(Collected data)
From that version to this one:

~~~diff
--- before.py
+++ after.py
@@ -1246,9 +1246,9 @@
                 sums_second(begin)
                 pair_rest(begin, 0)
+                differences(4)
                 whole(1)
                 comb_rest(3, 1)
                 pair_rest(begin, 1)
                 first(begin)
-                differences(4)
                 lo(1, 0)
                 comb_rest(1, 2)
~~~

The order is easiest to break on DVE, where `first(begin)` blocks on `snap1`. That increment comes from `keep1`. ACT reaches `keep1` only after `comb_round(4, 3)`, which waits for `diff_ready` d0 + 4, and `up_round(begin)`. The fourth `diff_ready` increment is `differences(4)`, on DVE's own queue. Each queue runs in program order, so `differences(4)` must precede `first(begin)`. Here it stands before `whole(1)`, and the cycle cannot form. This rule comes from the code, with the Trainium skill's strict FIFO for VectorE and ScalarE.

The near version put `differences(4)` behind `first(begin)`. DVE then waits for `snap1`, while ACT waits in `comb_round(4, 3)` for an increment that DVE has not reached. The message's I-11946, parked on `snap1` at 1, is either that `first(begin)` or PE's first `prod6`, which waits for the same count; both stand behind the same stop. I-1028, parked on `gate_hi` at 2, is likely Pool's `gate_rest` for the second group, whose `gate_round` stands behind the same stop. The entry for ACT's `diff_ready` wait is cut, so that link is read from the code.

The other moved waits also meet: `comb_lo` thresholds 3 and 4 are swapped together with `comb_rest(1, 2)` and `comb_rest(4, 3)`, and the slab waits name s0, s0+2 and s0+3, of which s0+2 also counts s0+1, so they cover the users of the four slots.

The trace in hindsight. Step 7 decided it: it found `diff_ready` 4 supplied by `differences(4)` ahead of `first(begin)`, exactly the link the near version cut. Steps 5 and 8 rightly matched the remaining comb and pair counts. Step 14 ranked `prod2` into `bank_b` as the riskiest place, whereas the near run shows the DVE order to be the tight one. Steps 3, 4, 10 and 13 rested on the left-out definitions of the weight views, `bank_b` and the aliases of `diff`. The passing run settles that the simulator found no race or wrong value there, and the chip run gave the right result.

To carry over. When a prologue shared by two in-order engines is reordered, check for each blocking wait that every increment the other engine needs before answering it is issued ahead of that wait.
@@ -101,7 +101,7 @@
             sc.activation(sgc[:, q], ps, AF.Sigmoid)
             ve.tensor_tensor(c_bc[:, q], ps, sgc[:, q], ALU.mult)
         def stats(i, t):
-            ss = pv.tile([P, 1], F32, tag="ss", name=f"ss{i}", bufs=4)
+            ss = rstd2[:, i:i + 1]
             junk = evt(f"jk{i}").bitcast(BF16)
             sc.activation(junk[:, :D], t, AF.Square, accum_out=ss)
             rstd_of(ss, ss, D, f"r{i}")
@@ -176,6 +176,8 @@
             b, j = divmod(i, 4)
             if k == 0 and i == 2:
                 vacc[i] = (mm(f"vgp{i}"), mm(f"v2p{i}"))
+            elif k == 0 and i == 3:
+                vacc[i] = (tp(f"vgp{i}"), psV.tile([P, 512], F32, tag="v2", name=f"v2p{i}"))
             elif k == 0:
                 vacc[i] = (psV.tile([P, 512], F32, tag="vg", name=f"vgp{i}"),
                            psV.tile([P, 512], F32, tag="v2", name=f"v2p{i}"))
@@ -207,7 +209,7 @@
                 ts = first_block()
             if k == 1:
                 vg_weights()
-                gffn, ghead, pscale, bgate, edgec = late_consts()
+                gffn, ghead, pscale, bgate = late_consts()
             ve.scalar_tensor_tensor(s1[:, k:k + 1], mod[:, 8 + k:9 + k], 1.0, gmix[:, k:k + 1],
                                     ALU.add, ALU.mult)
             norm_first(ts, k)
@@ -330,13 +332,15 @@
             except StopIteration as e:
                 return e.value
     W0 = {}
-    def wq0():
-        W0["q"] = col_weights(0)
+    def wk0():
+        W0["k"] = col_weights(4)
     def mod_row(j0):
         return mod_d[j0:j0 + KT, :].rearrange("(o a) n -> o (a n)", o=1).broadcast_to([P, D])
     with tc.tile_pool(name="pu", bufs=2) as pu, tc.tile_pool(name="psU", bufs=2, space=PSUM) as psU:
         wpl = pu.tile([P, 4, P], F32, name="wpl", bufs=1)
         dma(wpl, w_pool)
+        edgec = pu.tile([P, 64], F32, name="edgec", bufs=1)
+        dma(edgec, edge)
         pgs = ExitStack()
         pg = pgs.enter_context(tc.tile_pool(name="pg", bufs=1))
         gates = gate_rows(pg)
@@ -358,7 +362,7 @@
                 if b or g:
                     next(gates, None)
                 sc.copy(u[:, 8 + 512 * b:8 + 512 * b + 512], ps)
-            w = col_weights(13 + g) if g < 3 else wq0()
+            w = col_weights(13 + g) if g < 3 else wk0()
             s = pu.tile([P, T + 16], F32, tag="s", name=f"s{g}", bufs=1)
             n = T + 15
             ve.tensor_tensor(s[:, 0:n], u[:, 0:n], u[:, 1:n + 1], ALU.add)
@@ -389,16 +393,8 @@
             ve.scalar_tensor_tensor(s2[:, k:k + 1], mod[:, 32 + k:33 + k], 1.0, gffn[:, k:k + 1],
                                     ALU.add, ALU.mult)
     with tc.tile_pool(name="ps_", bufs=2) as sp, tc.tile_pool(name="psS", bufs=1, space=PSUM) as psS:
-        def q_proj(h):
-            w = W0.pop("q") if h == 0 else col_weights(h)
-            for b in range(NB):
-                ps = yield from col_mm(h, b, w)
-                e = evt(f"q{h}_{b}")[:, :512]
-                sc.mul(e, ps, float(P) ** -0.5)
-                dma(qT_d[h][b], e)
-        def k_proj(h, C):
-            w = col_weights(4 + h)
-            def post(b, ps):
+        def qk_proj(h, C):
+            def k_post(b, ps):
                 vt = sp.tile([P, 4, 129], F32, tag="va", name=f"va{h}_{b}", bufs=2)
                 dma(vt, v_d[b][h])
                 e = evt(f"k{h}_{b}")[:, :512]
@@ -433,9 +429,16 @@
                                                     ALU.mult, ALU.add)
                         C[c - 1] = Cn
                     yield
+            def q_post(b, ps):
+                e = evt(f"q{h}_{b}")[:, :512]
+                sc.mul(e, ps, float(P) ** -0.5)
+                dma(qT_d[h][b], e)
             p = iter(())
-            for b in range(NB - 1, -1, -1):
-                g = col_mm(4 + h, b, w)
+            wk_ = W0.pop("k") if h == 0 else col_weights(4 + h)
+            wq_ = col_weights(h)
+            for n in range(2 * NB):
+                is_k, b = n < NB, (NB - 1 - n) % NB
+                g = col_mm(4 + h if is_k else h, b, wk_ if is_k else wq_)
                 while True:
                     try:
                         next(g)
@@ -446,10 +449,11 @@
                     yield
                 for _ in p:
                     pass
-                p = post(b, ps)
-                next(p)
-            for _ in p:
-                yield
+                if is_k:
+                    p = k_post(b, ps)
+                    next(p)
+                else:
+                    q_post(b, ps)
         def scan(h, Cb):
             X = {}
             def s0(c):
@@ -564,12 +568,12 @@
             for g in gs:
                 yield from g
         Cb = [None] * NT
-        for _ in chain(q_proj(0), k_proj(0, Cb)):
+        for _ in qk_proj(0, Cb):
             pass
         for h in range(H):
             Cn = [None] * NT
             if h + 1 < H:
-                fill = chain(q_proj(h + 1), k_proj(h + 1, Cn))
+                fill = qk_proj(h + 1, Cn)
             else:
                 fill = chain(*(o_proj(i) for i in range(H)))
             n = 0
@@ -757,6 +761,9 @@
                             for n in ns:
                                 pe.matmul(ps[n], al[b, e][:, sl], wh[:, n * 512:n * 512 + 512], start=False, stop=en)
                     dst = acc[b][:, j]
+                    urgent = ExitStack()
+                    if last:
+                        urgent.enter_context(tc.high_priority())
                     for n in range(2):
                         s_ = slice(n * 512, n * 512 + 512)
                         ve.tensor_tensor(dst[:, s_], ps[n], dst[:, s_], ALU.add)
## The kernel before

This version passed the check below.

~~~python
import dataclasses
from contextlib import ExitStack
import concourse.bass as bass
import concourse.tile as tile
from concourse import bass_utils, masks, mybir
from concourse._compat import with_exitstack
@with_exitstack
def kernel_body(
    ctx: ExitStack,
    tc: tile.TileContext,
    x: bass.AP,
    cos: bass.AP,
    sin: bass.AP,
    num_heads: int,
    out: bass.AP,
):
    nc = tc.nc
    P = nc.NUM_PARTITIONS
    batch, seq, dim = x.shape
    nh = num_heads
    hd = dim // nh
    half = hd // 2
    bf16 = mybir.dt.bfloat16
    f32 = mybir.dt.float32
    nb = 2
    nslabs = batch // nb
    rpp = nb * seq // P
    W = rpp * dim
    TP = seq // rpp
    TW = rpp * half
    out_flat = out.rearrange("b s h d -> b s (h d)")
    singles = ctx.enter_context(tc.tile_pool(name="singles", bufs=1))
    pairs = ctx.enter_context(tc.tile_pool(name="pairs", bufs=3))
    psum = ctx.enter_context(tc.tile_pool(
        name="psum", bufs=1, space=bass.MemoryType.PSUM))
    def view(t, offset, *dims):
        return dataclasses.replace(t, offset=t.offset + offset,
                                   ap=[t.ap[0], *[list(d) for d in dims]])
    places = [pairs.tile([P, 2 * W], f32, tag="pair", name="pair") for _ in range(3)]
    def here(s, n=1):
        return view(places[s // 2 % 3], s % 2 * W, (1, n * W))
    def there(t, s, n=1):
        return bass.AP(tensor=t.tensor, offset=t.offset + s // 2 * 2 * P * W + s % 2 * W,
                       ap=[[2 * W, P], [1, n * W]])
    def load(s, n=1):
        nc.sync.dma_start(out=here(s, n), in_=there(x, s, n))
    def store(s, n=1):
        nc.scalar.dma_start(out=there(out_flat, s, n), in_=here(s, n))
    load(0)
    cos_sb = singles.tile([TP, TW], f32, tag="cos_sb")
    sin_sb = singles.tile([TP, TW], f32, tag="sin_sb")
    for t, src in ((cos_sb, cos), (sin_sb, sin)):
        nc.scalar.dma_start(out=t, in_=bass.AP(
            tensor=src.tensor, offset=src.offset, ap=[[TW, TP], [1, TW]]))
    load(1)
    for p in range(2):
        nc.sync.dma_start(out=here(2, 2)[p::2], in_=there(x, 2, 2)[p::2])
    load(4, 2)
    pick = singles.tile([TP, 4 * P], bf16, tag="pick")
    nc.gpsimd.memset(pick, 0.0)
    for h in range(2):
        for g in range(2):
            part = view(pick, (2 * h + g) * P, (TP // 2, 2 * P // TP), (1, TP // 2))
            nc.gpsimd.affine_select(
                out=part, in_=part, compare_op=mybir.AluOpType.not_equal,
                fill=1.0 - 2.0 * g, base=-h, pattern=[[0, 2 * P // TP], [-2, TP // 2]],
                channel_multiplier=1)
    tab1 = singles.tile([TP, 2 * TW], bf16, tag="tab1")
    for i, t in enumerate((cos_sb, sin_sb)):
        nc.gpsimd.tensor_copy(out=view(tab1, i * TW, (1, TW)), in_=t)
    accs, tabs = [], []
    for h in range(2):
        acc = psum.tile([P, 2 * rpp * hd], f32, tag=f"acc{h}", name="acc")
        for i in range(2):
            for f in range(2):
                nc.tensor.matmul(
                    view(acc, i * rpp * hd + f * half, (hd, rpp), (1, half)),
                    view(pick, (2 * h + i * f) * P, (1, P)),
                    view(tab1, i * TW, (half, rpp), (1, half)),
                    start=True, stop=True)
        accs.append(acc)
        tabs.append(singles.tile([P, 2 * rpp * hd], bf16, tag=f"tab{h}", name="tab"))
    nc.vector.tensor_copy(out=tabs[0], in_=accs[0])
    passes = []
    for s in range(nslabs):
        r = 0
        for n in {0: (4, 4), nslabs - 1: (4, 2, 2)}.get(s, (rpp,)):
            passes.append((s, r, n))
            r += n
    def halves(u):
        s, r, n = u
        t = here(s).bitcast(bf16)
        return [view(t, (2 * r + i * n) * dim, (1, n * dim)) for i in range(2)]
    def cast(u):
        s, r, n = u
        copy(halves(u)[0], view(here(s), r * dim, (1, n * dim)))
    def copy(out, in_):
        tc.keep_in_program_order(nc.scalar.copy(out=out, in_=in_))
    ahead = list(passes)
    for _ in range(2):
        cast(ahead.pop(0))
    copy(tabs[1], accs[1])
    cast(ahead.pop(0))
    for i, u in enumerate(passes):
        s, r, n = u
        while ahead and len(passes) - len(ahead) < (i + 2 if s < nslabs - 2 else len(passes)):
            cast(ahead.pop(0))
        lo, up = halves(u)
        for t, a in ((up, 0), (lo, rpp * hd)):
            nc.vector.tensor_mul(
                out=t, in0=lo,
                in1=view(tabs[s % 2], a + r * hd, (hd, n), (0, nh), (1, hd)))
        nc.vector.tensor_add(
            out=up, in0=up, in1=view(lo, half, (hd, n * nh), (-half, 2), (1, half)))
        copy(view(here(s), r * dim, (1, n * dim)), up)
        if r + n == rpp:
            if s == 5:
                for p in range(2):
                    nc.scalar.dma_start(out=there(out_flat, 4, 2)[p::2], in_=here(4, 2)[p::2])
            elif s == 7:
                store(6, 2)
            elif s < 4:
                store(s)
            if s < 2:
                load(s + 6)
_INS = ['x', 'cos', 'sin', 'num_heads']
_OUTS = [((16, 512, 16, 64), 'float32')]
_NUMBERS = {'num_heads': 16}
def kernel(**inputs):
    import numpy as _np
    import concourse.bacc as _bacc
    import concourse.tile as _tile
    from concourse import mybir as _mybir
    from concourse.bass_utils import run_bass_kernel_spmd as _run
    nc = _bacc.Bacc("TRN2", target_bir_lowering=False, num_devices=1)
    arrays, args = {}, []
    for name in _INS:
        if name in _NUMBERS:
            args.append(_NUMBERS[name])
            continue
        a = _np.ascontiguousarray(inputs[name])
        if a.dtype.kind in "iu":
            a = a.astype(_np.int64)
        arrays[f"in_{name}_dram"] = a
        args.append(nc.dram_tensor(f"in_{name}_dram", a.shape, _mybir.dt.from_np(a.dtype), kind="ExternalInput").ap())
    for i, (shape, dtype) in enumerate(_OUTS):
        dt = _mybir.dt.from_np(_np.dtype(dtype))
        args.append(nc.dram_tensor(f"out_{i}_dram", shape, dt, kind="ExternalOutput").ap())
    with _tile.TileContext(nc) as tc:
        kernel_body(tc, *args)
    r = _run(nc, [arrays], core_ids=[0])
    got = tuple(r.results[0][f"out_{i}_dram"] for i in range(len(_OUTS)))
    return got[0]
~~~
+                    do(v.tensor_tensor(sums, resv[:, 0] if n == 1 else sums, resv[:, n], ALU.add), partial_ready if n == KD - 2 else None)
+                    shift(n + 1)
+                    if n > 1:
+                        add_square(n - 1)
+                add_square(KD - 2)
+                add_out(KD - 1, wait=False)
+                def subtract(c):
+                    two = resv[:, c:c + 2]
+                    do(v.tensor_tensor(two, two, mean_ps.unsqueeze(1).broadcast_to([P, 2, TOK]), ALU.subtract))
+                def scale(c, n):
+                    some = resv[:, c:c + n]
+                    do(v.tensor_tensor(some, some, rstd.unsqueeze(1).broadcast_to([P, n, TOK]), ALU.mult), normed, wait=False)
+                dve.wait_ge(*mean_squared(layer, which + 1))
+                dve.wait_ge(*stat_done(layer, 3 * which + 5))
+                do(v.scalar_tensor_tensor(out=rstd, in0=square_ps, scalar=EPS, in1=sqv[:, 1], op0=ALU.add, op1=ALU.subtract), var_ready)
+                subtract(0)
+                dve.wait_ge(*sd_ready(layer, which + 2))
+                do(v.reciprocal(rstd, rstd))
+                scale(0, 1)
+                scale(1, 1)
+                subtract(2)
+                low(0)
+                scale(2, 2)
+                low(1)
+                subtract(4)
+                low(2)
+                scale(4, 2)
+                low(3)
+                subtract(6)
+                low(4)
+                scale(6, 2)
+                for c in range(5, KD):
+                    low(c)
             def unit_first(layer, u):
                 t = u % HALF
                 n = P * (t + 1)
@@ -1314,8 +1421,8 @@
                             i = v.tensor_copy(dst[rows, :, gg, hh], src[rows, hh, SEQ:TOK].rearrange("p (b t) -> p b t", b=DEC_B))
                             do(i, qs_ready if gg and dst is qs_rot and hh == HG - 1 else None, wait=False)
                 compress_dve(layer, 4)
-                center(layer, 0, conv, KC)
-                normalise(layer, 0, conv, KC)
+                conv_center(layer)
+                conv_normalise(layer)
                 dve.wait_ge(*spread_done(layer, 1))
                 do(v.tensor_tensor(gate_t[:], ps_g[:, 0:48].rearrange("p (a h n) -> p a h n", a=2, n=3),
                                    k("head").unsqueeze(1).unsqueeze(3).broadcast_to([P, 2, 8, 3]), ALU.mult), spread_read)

- _Brief_:
Using the records above, copy word for word the line with "urgent = ExitStack()", the line with "import concourse.tile as tile", and every line between them.

- _Exercise answer_:
+                    urgent = ExitStack()
+                    if last:
+                        urgent.enter_context(tc.high_priority())
                     for n in range(2):
                         s_ = slice(n * 512, n * 512 + 512)
                         ve.tensor_tensor(dst[:, s_], ps[n], dst[:, s_], ALU.add)
## The kernel before

This version passed the check below.

~~~python
import dataclasses
from contextlib import ExitStack
import concourse.bass as bass
import concourse.tile as tile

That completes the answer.